What to do >>
Whichever lines include the word "beside", copy them as they appear in the data.

--- START ---

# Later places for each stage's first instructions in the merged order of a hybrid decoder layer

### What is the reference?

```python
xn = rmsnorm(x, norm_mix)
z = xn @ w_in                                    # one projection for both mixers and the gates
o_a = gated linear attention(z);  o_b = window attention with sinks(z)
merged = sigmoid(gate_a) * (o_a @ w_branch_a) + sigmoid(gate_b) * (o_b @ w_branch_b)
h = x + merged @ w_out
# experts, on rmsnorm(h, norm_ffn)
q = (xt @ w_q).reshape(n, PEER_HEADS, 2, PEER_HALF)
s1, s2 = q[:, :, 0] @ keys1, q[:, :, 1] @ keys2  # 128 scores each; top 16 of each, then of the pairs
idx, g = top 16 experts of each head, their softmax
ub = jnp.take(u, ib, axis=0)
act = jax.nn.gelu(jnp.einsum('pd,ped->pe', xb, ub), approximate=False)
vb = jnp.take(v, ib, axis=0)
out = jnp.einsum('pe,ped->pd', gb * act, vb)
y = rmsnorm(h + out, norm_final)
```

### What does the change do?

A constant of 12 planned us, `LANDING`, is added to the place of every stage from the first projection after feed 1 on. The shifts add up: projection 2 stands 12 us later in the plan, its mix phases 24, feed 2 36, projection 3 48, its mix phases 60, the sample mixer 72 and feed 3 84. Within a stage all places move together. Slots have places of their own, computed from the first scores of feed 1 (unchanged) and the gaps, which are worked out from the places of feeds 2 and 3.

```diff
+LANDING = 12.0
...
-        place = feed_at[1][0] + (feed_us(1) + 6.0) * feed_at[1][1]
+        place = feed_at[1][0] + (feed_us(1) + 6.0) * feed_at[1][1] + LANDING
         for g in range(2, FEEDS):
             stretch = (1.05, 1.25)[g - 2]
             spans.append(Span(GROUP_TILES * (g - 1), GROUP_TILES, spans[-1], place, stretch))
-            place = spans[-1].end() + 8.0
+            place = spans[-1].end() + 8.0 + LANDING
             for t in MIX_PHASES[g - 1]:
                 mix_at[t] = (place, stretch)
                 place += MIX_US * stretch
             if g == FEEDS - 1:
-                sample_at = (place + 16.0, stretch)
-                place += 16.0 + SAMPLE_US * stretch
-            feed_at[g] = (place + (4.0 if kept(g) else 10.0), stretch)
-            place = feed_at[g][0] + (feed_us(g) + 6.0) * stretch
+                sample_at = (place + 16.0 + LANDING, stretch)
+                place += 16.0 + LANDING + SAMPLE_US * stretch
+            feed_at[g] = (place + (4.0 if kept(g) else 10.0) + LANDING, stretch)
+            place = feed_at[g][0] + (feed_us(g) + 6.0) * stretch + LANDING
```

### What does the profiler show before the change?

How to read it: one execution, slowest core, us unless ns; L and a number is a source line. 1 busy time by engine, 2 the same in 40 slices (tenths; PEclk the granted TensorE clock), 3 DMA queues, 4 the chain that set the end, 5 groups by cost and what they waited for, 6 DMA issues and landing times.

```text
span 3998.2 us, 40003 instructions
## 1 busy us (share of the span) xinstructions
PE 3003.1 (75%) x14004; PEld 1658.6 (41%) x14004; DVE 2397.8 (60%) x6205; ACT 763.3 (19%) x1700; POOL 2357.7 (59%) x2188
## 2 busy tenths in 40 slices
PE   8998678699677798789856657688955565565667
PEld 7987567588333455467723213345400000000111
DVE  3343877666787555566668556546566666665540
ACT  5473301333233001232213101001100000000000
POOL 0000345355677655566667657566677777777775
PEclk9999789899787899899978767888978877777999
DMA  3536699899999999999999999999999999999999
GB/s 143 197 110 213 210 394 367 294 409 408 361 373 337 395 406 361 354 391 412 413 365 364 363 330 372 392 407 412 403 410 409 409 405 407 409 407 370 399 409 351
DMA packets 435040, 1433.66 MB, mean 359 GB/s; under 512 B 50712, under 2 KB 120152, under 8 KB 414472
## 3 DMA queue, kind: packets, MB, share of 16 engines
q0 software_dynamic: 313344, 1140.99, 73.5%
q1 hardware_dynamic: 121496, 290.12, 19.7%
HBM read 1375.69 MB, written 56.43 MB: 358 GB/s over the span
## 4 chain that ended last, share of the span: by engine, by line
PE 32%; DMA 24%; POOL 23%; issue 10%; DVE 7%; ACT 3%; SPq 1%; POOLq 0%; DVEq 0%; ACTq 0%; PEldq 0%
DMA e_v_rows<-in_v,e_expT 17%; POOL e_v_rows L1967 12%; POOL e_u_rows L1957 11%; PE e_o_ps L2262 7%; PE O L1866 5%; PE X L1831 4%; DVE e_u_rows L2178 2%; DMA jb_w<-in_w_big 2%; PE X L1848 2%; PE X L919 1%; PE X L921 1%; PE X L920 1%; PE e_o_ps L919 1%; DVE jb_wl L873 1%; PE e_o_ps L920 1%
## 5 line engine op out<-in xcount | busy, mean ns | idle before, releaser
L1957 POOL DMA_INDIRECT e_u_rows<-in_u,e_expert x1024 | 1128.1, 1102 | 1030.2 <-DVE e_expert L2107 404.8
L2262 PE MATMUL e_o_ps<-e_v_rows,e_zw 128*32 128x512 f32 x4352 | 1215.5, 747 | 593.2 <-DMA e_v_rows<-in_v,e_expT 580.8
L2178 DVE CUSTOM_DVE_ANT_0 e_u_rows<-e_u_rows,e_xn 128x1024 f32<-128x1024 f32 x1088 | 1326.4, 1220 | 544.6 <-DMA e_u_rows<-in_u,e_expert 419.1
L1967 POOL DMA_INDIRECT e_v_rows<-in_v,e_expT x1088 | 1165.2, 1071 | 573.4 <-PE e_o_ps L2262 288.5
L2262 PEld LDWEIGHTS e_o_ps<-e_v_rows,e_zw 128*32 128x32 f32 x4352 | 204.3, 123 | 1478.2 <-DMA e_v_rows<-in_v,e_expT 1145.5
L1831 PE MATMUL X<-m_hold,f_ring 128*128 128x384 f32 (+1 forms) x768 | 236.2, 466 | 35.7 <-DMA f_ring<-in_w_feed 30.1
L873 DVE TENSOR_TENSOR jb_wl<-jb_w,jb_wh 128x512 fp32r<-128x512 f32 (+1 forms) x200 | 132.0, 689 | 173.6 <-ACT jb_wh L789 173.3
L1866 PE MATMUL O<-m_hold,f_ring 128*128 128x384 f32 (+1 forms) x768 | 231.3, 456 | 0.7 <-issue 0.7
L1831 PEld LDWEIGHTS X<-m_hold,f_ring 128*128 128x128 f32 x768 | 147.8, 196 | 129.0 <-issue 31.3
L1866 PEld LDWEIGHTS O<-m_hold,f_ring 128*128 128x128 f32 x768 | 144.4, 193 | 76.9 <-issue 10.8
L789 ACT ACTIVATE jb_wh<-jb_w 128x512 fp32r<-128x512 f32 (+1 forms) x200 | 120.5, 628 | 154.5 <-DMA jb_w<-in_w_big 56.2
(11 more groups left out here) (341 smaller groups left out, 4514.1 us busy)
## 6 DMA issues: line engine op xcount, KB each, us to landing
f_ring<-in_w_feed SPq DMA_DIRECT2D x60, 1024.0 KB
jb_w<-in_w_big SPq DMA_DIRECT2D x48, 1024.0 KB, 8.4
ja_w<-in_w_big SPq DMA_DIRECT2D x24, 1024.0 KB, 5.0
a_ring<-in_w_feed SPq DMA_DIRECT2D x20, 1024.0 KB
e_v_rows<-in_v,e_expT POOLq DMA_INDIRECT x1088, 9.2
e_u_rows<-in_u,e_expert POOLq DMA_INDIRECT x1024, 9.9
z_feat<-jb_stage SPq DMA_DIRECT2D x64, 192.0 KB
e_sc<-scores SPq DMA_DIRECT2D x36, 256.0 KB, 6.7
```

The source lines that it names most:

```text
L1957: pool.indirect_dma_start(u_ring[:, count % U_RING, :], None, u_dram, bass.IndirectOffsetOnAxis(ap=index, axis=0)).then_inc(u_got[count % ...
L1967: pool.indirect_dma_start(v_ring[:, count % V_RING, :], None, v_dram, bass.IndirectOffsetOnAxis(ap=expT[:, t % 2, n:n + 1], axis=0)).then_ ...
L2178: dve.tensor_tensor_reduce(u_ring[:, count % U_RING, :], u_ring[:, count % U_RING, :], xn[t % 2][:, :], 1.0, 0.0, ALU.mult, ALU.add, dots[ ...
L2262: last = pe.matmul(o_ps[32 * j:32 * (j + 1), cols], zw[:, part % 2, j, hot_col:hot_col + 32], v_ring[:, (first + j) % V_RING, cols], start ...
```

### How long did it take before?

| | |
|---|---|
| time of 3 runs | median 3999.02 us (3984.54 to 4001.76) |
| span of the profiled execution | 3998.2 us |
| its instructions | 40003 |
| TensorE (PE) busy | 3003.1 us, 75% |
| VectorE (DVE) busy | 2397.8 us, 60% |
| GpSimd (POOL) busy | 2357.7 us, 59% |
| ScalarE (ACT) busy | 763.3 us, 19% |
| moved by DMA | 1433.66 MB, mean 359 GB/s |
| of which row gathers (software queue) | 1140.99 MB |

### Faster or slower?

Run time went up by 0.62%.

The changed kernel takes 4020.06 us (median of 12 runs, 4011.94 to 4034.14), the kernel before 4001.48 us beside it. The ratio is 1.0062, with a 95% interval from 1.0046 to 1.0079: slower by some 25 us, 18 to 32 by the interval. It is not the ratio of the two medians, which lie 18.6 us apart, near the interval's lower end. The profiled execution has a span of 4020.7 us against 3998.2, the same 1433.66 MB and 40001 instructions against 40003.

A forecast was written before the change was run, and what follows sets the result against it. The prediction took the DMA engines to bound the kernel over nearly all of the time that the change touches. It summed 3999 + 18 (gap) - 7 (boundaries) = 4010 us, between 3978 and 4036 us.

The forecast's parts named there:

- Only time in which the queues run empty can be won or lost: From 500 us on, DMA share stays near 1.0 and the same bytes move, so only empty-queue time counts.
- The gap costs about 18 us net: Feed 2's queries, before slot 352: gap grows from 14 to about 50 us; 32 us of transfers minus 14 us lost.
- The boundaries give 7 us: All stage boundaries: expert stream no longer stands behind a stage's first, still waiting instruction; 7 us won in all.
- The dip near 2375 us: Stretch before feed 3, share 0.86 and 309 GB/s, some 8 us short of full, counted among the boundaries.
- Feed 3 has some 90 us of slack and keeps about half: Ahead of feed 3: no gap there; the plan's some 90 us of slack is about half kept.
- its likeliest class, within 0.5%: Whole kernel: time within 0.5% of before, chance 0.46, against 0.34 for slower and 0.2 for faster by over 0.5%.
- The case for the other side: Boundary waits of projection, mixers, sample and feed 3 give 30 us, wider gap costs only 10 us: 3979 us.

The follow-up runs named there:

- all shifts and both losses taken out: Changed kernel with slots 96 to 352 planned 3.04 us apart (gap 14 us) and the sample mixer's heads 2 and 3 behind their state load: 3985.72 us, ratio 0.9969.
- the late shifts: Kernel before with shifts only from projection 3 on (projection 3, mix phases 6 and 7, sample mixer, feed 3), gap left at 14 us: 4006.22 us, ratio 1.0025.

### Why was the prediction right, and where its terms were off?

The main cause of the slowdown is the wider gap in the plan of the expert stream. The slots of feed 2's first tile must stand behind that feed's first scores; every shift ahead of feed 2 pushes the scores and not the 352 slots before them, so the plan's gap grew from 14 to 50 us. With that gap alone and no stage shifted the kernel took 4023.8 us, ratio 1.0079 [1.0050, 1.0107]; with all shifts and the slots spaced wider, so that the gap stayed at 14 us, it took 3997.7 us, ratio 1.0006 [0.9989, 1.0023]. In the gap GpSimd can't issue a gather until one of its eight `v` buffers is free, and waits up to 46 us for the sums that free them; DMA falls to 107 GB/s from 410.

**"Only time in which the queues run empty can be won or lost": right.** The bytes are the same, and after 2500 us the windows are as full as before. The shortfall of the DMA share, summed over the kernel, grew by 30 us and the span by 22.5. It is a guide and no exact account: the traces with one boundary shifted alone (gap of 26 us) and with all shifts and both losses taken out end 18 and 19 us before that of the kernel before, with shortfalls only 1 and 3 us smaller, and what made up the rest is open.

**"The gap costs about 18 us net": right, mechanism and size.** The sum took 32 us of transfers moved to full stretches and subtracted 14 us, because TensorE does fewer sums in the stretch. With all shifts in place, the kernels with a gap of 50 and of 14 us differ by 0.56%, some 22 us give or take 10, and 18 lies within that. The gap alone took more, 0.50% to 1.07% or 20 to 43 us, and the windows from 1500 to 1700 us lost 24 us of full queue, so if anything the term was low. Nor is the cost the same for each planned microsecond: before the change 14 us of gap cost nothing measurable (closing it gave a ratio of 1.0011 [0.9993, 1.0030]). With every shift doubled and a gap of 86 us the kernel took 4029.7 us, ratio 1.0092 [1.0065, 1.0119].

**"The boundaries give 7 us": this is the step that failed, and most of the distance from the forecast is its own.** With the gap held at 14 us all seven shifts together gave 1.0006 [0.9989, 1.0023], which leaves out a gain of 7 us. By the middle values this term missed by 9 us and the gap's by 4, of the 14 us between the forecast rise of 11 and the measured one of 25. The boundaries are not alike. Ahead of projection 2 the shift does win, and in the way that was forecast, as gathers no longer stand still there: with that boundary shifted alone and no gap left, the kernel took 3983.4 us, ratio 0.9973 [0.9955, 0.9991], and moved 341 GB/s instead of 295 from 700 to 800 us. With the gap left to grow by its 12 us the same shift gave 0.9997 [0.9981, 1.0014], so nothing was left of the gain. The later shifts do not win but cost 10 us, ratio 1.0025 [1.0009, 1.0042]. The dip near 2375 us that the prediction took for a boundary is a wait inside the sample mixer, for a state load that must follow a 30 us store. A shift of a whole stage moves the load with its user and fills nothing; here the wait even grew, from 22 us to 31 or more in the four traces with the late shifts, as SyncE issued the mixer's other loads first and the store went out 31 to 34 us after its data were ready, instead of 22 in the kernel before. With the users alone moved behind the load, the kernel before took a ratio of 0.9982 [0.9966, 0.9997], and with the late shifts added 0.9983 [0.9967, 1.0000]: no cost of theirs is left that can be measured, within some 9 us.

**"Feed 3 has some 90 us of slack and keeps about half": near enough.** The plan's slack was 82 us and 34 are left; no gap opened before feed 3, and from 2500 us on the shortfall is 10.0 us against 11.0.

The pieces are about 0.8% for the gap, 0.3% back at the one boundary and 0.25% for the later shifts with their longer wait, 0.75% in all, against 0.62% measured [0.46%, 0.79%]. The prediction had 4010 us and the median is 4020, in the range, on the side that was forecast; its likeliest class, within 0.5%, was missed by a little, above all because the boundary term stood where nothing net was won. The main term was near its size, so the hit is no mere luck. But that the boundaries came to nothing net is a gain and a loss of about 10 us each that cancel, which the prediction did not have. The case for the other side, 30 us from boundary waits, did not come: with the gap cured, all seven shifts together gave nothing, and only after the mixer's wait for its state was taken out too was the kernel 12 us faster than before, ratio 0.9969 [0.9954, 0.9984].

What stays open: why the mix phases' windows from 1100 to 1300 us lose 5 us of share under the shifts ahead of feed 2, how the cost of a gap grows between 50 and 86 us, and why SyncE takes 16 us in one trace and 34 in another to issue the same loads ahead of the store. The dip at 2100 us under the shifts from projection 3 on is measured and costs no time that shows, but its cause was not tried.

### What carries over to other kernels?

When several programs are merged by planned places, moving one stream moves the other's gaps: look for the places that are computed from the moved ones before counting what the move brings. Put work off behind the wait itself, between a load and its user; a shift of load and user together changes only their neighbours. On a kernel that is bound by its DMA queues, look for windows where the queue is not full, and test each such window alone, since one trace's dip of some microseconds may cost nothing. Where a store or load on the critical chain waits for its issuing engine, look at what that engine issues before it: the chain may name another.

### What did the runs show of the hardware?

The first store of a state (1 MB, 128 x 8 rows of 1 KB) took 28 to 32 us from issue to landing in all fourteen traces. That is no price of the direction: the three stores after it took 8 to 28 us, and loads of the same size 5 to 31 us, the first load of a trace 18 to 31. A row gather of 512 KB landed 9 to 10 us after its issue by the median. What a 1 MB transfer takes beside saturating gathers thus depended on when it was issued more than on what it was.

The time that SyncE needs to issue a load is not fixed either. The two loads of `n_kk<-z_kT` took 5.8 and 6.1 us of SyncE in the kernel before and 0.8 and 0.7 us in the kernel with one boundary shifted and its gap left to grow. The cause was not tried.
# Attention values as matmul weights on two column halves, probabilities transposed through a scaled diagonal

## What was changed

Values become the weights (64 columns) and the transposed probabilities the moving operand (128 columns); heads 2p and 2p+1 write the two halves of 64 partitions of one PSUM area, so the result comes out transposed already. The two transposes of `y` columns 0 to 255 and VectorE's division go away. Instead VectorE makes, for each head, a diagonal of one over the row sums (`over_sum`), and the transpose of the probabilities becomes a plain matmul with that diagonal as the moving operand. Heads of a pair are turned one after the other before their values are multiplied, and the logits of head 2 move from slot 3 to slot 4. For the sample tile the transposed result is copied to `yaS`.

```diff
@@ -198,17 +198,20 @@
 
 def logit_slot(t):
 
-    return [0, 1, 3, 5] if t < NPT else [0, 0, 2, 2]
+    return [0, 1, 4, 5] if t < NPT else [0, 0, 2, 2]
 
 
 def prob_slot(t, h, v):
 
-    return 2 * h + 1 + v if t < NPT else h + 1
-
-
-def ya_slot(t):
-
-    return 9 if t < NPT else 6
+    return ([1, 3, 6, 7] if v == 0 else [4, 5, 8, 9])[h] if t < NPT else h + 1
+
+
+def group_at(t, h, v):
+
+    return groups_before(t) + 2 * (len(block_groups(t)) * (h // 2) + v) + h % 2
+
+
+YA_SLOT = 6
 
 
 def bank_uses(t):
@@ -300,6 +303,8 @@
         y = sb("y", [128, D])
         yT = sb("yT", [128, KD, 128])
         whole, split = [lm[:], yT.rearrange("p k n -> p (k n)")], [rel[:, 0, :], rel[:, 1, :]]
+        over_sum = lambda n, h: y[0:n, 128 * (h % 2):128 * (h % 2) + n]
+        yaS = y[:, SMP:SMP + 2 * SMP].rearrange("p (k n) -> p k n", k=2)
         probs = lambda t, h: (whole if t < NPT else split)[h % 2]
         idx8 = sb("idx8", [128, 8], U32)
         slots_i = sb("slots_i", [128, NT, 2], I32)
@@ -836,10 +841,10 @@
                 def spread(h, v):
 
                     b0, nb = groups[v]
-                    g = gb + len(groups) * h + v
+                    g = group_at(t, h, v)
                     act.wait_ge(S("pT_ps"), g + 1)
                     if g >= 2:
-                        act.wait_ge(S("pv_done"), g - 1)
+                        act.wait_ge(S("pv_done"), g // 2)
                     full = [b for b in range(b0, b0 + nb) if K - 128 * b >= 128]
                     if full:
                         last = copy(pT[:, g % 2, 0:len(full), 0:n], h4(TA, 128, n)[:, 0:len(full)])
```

--- END ---

Task solution >>
The changed kernel takes 4020.06 us (median of 12 runs, 4011.94 to 4034.14), the kernel before 4001.48 us beside it. The ratio is 1.0062, with a 95% interval from 1.0046 to 1.0079: slower by some 25 us, 18 to 32 by the interval. It is not the ratio of the two medians, which lie 18.6 us apart, near the interval's lower end. The profiled execution has a span of 4020.7 us against 3998.2, the same 1433.66 MB and 40001 instructions against 40003.
The first store of a state (1 MB, 128 x 8 rows of 1 KB) took 28 to 32 us from issue to landing in all fourteen traces. That is no price of the direction: the three stores after it took 8 to 28 us, and loads of the same size 5 to 31 us, the first load of a trace 18 to 31. A row gather of 512 KB landed 9 to 10 us after its issue by the median. What a 1 MB transfer takes beside saturating gathers thus depended on when it was issued more than on what it was.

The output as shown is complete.